====== Given records

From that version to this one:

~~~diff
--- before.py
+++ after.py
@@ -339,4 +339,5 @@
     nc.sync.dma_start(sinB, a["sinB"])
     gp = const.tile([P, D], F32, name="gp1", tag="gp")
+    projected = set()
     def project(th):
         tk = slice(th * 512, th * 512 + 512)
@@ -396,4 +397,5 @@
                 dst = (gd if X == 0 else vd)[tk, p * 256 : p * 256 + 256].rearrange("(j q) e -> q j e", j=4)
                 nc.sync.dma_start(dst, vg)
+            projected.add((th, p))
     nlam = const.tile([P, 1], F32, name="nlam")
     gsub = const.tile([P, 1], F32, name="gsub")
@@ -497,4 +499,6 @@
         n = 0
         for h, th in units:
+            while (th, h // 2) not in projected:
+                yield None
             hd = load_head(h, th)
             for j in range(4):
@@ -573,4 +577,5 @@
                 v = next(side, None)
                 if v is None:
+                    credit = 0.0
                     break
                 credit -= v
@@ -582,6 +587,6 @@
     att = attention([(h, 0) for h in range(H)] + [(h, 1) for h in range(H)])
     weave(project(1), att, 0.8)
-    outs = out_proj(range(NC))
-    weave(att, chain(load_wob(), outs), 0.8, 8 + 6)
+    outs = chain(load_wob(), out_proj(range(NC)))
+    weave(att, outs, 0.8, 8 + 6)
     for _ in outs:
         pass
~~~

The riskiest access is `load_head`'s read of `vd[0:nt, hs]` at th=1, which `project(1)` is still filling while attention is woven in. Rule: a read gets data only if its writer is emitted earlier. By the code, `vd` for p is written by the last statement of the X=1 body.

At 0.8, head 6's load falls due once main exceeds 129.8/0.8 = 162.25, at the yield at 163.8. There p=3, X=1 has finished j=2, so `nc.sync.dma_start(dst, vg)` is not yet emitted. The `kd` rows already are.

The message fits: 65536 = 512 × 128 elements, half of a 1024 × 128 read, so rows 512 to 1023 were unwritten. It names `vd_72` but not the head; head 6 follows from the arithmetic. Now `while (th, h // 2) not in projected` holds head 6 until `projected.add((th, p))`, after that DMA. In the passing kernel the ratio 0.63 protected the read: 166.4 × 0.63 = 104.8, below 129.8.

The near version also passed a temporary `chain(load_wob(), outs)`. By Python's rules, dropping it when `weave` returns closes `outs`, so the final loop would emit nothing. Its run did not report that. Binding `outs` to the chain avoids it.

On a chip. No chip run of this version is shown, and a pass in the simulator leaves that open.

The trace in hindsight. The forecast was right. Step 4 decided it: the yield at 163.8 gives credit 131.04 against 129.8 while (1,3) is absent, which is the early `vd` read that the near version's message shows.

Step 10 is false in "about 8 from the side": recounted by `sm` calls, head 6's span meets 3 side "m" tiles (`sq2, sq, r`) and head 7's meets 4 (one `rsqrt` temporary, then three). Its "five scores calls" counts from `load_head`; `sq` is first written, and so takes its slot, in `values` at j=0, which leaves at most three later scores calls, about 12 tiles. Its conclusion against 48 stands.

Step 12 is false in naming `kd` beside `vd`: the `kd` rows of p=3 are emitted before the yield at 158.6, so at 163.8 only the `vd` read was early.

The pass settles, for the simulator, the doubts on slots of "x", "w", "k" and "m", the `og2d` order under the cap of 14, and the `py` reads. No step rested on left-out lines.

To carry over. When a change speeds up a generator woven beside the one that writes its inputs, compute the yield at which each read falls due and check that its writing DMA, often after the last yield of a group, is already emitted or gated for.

============

Scan the material above for the string "simulator". Copy each line that holds it.

On a chip. No chip run of this version is shown, and a pass in the simulator leaves that open.
The pass settles, for the simulator, the doubts on slots of "x", "w", "k" and "m", the `og2d` order under the cap of 14, and the `py` reads. No step rested on left-out lines.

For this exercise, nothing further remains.